About this exercise:
Of all the lines below, output only those starting at the one with "stay in TB." and ending at the one with "2. Block sizes.", both ends included, exactly as written.

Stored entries
——————————
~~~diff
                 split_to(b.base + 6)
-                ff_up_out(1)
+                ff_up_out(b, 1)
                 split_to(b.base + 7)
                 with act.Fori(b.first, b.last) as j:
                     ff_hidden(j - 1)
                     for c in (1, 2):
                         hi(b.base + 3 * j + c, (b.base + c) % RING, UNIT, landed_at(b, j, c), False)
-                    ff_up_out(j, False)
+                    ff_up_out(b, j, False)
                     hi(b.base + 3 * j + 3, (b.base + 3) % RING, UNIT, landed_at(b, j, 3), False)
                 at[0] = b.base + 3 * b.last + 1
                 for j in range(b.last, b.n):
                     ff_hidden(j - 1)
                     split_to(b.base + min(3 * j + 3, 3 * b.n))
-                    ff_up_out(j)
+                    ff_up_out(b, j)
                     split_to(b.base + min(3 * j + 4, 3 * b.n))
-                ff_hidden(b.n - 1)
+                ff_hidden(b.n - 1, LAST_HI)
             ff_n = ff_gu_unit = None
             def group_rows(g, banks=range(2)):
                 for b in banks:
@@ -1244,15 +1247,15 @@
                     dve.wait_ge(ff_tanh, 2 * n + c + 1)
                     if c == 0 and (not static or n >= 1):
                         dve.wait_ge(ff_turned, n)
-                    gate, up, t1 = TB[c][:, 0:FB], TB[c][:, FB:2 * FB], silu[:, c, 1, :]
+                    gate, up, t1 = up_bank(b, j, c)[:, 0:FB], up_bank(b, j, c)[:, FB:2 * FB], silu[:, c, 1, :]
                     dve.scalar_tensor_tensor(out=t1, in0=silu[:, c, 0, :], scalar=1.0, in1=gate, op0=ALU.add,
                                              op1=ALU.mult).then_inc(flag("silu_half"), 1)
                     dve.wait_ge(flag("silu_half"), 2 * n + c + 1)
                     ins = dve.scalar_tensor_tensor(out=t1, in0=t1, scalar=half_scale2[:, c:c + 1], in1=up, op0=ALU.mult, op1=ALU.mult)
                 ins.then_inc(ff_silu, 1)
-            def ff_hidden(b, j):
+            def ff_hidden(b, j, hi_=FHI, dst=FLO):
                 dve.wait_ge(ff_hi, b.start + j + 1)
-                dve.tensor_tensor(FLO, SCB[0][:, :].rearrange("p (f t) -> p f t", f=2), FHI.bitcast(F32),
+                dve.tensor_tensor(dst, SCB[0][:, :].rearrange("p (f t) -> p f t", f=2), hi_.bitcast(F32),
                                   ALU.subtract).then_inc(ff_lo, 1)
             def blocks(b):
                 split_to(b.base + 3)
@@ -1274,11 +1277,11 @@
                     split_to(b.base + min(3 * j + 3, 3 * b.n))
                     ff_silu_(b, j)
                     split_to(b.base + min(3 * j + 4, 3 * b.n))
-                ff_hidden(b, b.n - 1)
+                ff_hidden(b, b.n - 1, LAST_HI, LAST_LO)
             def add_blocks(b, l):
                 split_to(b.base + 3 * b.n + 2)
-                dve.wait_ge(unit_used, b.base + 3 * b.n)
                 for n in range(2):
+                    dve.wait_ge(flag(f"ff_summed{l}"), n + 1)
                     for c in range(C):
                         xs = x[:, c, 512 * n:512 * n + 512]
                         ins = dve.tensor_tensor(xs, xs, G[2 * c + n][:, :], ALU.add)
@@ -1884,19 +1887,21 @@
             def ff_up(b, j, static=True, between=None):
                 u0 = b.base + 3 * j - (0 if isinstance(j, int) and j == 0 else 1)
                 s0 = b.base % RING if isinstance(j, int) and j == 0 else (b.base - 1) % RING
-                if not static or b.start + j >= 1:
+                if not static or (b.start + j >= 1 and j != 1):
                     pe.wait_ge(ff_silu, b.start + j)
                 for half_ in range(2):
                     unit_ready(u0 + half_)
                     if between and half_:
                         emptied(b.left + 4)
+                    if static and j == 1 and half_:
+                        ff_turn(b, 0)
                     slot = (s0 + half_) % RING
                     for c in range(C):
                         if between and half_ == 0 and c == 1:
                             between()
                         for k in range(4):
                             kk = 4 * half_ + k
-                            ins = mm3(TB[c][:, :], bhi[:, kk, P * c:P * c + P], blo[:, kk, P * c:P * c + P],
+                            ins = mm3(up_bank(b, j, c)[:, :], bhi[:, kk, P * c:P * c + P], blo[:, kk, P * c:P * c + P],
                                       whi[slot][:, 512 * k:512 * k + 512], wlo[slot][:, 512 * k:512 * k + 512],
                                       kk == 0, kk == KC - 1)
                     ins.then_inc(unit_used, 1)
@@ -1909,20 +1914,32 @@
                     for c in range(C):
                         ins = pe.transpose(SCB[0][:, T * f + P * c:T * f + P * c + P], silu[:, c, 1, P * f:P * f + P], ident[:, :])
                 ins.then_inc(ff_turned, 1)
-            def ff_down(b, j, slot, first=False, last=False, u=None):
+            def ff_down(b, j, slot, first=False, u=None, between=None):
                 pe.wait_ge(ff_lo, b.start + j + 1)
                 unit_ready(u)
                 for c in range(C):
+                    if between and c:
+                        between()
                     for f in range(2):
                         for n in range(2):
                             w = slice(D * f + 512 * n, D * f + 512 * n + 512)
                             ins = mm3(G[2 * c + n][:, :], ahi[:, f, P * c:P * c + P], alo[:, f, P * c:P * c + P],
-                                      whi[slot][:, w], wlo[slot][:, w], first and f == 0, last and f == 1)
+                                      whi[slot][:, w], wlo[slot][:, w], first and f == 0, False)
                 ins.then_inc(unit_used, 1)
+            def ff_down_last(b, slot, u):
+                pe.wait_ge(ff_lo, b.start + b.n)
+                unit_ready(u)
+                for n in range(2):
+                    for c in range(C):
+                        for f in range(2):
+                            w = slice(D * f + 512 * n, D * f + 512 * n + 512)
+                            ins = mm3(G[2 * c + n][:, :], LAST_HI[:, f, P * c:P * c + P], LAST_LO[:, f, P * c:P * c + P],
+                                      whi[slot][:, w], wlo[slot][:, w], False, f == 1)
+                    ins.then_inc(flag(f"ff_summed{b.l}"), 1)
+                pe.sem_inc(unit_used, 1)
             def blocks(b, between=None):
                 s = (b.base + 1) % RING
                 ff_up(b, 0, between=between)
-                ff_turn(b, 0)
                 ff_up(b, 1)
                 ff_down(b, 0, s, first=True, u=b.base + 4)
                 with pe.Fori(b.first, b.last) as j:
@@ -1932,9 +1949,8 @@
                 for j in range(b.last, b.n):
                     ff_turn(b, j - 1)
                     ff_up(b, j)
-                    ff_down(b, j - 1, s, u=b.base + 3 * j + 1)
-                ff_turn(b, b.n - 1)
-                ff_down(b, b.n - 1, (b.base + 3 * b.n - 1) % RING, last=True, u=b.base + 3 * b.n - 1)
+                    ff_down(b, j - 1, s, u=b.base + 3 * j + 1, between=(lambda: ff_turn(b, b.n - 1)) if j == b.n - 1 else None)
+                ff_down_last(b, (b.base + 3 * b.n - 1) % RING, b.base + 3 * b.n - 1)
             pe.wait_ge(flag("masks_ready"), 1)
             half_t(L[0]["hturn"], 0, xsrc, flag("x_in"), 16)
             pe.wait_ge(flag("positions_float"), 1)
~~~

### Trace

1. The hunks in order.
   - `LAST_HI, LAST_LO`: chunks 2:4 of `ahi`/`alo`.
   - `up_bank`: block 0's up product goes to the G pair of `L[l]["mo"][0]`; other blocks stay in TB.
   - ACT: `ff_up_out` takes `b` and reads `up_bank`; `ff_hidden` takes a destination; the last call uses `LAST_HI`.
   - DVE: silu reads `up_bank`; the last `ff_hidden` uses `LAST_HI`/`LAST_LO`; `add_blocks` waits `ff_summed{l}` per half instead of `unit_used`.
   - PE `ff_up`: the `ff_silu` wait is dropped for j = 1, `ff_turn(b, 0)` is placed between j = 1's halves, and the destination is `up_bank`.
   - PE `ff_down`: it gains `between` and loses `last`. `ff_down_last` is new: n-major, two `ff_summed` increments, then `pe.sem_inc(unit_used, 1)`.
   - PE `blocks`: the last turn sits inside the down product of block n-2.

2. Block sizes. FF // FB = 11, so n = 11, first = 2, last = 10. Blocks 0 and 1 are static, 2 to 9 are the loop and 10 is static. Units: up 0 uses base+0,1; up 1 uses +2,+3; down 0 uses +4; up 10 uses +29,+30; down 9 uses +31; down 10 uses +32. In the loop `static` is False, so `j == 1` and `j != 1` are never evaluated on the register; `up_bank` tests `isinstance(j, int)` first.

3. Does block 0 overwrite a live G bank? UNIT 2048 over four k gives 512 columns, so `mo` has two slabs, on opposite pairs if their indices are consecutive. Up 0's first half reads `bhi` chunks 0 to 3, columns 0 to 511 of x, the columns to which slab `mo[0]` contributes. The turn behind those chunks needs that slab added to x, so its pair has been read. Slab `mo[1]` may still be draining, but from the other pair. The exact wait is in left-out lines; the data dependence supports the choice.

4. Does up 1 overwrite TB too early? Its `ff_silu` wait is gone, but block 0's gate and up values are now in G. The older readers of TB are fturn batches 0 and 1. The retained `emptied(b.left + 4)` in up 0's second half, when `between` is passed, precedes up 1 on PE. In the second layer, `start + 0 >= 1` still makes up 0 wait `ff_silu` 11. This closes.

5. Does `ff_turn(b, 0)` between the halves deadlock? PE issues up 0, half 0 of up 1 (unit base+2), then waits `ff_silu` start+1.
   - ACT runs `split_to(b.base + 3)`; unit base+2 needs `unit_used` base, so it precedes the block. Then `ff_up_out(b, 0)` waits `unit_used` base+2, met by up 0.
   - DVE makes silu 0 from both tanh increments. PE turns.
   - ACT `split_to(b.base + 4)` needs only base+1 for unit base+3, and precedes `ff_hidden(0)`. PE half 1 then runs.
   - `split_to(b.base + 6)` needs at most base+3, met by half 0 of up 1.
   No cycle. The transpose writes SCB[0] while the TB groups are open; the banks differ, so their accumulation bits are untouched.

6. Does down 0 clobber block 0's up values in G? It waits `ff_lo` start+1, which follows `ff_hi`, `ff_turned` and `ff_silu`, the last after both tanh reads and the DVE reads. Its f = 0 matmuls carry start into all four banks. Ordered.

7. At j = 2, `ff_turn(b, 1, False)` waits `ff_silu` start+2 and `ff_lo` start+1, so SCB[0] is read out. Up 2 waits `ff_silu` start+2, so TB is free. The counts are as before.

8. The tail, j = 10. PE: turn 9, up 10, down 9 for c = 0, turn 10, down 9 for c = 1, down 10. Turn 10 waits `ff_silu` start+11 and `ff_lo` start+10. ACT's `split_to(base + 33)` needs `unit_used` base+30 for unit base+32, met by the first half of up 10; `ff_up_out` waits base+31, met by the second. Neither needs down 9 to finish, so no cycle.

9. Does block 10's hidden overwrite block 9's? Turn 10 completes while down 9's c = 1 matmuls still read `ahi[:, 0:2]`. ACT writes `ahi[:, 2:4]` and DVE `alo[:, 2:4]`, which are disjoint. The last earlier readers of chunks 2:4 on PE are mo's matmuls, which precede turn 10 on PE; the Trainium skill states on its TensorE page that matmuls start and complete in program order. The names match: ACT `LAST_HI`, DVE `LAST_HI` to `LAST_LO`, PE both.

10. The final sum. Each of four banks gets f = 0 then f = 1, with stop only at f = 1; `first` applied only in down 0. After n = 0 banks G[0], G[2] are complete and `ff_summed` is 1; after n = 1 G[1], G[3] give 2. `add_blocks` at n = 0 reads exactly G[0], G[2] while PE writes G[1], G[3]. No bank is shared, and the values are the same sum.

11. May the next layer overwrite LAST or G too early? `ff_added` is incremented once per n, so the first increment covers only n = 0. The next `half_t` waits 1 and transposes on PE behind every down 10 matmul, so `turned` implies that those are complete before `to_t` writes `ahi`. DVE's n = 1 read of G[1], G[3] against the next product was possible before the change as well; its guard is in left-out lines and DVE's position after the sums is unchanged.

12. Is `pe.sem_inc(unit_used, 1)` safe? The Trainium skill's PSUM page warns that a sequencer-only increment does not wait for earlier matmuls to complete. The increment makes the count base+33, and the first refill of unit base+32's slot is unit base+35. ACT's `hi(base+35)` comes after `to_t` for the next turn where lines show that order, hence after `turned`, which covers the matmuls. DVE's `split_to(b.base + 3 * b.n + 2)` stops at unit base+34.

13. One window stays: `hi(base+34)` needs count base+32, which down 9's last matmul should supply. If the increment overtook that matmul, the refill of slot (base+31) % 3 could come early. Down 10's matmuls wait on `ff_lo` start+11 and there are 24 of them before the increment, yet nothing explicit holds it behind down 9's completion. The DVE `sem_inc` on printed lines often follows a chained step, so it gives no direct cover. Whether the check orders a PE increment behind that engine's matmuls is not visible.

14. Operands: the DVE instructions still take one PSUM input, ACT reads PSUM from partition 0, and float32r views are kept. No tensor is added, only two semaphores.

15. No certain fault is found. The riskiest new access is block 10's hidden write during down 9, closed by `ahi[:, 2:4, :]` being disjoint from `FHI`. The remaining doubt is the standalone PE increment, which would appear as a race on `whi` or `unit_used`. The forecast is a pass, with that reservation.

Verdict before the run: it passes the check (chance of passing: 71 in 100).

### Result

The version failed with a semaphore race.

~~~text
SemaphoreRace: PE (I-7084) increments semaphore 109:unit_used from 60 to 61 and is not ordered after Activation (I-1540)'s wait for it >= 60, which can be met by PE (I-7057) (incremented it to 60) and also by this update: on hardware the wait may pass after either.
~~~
——————————
Output below:
   - `up_bank`: block 0's up product goes to the G pair of `L[l]["mo"][0]`; other blocks stay in TB.
   - ACT: `ff_up_out` takes `b` and reads `up_bank`; `ff_hidden` takes a destination; the last call uses `LAST_HI`.
   - DVE: silu reads `up_bank`; the last `ff_hidden` uses `LAST_HI`/`LAST_LO`; `add_blocks` waits `ff_summed{l}` per half instead of `unit_used`.
   - PE `ff_up`: the `ff_silu` wait is dropped for j = 1, `ff_turn(b, 0)` is placed between j = 1's halves, and the destination is `up_bank`.
   - PE `ff_down`: it gains `between` and loses `last`. `ff_down_last` is new: n-major, two `ff_summed` increments, then `pe.sem_inc(unit_used, 1)`.
   - PE `blocks`: the last turn sits inside the down product of block n-2.

2. Block sizes. FF // FB = 11, so n = 11, first = 2, last = 10. Blocks 0 and 1 are static, 2 to 9 are the loop and 10 is static. Units: up 0 uses base+0,1; up 1 uses +2,+3; down 0 uses +4; up 10 uses +29,+30; down 9 uses +31; down 10 uses +32. In the loop `static` is False, so `j == 1` and `j != 1` are never evaluated on the register; `up_bank` tests `isinstance(j, int)` first.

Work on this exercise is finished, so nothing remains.